### Prompt
Search the entries for the word "bytes". Copy every line that holds it.

START Records provided

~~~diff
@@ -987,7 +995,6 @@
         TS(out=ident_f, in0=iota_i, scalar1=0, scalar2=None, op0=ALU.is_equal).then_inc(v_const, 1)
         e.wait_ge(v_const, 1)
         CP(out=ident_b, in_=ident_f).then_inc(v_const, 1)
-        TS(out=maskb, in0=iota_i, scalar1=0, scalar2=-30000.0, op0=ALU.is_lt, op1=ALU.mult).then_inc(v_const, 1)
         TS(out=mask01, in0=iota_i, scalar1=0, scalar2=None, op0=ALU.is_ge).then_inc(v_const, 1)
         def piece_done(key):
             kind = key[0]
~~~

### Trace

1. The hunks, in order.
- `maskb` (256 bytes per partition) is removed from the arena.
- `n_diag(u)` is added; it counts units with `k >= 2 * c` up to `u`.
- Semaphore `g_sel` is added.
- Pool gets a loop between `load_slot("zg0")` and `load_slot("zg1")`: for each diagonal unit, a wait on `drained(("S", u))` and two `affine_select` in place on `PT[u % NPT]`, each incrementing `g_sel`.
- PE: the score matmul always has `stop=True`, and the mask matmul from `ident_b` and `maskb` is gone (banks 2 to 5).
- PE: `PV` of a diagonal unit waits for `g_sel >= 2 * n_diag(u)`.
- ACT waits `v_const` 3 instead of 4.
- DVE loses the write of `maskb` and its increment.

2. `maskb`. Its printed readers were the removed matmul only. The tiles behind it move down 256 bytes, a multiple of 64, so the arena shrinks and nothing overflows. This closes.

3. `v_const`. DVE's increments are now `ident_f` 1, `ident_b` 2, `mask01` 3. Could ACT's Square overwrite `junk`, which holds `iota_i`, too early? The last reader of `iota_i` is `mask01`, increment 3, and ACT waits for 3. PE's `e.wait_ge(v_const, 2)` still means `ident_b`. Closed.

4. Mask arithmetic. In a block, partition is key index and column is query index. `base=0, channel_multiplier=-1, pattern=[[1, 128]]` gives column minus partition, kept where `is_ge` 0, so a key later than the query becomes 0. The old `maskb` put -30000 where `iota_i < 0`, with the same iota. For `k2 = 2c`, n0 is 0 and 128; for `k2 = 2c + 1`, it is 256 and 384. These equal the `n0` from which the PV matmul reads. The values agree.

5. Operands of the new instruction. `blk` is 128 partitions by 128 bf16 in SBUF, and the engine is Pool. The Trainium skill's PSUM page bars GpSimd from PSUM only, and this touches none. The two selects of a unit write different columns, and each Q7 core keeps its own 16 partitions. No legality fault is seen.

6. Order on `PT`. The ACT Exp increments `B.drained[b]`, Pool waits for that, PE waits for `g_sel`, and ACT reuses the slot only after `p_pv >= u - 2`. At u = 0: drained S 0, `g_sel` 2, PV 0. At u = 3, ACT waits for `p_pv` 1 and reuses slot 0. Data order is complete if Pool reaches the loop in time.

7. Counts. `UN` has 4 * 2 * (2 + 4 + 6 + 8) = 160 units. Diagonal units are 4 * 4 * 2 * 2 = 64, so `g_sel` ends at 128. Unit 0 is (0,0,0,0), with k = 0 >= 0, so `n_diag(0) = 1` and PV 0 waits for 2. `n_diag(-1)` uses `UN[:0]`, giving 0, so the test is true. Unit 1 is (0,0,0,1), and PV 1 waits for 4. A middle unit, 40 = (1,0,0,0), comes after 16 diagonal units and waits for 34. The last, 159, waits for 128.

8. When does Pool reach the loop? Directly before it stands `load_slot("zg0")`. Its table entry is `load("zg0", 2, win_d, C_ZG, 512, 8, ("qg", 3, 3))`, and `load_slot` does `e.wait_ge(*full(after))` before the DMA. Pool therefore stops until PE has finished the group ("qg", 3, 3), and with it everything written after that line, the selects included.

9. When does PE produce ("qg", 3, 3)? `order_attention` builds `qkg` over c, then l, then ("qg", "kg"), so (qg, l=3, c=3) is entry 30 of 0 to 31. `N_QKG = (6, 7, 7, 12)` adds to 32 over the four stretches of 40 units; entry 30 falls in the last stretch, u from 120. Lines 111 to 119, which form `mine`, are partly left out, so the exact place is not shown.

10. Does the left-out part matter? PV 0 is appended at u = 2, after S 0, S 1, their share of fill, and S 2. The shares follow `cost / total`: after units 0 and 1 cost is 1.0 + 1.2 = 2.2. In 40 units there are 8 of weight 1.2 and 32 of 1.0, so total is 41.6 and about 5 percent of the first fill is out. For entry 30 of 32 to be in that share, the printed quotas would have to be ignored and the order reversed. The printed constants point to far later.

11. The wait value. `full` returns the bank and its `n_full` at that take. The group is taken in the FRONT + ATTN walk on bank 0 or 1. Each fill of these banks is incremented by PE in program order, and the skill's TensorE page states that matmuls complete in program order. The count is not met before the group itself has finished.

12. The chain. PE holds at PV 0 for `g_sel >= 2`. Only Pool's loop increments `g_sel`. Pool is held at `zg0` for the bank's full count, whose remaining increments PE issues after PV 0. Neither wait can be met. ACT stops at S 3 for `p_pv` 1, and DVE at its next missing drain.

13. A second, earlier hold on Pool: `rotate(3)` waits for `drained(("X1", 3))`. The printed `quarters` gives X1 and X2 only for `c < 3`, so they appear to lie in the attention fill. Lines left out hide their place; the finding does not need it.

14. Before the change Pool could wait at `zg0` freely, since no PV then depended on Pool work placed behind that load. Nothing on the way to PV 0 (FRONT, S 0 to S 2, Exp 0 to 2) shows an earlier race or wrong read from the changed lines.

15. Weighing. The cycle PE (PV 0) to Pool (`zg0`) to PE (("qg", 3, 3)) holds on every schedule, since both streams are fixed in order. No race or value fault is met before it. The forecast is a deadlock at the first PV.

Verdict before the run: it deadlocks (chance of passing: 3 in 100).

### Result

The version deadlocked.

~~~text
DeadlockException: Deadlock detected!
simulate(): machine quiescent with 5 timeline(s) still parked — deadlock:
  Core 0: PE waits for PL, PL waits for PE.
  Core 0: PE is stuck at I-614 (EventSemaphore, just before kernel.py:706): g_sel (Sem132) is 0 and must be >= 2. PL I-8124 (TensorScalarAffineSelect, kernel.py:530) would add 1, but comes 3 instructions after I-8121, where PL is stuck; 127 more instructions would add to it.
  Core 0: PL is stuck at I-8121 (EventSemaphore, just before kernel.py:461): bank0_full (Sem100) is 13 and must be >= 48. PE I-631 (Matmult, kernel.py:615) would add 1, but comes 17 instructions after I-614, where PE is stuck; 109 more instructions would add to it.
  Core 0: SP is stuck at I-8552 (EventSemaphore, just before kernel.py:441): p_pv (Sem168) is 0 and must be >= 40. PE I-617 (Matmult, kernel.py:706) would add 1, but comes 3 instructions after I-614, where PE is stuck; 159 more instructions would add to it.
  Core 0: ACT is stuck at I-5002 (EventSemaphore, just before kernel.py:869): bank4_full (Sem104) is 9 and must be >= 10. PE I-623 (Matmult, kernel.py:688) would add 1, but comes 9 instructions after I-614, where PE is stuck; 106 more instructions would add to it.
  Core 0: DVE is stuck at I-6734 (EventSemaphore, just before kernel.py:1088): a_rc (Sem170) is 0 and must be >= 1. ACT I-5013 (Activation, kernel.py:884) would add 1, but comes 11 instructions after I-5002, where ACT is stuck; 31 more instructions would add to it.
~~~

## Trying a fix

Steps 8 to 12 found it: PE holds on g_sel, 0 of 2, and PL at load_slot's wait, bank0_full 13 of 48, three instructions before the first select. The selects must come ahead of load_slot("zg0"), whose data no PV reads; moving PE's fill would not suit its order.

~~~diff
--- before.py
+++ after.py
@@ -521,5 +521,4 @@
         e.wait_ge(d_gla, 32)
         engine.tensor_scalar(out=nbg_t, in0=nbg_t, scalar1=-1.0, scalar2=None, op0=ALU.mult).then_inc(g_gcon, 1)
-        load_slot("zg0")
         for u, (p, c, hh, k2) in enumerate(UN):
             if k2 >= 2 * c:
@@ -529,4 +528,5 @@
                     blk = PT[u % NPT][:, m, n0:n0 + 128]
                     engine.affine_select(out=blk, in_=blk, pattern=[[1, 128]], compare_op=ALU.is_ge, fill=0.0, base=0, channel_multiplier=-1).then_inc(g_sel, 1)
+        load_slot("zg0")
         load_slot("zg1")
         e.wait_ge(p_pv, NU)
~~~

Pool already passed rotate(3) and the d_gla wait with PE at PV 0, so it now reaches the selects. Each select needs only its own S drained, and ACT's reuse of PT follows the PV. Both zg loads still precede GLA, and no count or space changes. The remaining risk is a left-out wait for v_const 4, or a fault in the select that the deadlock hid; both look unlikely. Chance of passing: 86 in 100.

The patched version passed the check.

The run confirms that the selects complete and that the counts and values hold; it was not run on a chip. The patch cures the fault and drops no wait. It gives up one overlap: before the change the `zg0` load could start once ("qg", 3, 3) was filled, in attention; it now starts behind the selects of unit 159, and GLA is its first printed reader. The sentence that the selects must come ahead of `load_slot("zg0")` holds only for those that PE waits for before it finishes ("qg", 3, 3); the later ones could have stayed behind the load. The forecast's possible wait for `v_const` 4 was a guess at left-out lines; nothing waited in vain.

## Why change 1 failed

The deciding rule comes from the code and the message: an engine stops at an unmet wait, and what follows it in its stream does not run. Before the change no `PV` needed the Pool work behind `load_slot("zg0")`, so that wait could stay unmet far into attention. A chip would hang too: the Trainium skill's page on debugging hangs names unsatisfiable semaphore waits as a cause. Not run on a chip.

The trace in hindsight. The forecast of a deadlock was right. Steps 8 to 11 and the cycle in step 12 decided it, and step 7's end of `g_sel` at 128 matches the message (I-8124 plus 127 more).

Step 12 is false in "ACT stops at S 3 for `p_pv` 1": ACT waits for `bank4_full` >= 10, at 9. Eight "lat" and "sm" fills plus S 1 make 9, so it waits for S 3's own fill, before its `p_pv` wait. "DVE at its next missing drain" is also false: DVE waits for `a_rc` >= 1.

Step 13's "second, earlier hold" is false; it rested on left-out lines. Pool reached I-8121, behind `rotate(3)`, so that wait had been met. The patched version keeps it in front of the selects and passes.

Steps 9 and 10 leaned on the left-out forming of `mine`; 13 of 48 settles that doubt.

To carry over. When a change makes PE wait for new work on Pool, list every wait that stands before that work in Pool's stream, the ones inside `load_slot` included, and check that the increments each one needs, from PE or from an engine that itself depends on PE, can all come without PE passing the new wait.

END Records provided

### Exercise answer
- `maskb` (256 bytes per partition) is removed from the arena.
2. `maskb`. Its printed readers were the removed matmul only. The tiles behind it move down 256 bytes, a multiple of 64, so the arena shrinks and nothing overflows. This closes.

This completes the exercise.